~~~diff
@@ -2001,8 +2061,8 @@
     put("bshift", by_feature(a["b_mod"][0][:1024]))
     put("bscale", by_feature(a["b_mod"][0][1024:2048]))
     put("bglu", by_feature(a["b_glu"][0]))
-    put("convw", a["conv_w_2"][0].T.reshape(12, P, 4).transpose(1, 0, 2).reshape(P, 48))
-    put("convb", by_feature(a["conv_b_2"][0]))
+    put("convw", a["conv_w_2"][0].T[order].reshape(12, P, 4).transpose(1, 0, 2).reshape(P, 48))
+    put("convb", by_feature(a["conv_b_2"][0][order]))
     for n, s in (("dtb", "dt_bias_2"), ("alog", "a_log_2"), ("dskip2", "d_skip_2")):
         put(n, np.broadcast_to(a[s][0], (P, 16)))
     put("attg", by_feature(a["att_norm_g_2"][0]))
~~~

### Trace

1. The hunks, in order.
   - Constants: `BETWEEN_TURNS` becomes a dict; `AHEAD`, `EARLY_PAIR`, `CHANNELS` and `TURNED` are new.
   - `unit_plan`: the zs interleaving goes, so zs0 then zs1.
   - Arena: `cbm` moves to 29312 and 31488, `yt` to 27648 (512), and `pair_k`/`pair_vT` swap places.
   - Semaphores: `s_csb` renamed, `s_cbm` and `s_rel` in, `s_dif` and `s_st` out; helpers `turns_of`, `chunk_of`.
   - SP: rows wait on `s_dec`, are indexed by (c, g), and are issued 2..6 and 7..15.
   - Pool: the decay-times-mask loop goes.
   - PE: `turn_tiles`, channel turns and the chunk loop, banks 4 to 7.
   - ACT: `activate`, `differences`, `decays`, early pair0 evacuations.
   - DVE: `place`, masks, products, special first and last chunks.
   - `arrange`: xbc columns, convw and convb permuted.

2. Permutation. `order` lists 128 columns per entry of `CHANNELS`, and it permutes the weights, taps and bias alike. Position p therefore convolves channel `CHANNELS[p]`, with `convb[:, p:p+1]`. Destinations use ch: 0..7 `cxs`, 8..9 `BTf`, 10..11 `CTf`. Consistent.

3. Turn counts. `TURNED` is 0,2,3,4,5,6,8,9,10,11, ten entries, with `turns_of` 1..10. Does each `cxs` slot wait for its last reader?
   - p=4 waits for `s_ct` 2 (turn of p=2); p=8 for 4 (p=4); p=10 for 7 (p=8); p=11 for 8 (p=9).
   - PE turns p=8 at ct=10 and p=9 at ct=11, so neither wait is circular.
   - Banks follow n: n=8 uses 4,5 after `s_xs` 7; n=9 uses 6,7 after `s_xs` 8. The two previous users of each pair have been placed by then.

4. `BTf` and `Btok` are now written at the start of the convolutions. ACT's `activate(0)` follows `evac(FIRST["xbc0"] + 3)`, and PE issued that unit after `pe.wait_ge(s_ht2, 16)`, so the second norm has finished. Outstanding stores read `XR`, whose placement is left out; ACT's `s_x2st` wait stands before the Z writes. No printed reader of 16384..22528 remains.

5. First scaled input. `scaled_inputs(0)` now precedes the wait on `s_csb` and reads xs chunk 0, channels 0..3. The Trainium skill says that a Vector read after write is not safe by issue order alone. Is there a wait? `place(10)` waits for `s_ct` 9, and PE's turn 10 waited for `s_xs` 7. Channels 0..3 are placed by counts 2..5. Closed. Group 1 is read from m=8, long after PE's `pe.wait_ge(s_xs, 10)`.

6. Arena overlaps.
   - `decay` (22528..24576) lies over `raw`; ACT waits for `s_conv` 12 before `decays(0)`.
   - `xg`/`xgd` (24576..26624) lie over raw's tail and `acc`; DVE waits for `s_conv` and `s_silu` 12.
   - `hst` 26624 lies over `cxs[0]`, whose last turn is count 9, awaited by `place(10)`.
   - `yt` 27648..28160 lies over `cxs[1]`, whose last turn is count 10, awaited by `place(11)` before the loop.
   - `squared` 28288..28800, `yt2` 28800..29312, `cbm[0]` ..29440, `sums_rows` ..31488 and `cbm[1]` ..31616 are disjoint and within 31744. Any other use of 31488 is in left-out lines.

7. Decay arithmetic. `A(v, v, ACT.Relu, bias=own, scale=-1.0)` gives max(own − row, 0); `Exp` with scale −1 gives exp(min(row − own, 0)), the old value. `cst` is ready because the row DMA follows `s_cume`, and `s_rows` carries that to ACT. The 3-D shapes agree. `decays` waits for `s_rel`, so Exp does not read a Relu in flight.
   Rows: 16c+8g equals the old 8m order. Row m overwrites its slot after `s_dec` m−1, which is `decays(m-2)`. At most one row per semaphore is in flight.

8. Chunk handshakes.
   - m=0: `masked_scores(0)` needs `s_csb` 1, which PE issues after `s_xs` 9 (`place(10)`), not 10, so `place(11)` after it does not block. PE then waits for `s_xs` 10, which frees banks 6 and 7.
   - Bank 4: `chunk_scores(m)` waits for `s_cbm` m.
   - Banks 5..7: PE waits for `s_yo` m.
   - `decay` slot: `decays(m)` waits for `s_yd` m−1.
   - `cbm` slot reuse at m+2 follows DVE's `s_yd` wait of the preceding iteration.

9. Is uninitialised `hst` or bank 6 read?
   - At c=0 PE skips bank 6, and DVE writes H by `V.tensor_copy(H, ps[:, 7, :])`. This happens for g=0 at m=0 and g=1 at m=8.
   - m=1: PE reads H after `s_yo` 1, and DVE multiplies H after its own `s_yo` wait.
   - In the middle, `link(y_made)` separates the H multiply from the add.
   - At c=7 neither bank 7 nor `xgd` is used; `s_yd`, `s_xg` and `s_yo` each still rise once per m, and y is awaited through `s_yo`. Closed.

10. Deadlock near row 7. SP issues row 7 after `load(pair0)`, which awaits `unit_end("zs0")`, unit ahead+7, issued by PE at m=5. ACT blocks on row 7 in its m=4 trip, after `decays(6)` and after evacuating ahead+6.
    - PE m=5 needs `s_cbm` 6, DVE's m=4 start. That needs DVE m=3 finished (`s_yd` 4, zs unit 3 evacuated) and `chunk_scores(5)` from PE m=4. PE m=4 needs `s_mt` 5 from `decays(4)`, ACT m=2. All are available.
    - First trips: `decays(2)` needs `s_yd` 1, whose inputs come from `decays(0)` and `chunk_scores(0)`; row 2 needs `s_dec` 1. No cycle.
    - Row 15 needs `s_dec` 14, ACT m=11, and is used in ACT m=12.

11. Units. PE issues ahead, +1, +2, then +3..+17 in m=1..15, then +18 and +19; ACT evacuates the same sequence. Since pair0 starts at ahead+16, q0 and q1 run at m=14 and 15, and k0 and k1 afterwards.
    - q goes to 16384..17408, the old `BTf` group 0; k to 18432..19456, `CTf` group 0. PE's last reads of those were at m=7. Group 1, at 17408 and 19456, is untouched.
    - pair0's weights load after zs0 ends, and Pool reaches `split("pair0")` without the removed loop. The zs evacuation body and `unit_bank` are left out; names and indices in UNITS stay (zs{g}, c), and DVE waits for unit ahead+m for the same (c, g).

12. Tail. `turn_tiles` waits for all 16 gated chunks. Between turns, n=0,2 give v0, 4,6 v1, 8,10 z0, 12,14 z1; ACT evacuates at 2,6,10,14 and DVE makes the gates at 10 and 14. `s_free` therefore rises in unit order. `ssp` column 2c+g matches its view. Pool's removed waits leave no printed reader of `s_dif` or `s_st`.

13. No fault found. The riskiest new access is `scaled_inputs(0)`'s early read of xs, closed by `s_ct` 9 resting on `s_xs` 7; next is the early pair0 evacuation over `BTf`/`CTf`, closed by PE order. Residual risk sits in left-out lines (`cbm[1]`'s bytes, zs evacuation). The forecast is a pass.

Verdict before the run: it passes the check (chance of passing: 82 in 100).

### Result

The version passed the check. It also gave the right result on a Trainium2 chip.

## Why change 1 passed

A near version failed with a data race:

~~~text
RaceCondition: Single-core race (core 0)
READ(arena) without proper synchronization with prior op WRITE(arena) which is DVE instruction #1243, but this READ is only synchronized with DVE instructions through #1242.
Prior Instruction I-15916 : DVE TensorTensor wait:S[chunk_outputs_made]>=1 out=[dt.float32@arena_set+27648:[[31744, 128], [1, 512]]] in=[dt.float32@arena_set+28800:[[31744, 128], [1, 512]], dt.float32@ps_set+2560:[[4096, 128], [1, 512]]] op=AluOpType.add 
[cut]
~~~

^^^^^^^^^^^^^^^^

● WORK TASK
Look back at the entries above and repeat, unchanged, every line from the line holding "26624 lies over" through the line holding "in left-out lines.".

● SOLUTION TO THE PROBLEM
   - `hst` 26624 lies over `cxs[0]`, whose last turn is count 9, awaited by `place(10)`.
   - `yt` 27648..28160 lies over `cxs[1]`, whose last turn is count 10, awaited by `place(11)` before the loop.
   - `squared` 28288..28800, `yt2` 28800..29312, `cbm[0]` ..29440, `sums_rows` ..31488 and `cbm[1]` ..31616 are disjoint and within 31744. Any other use of 31488 is in left-out lines.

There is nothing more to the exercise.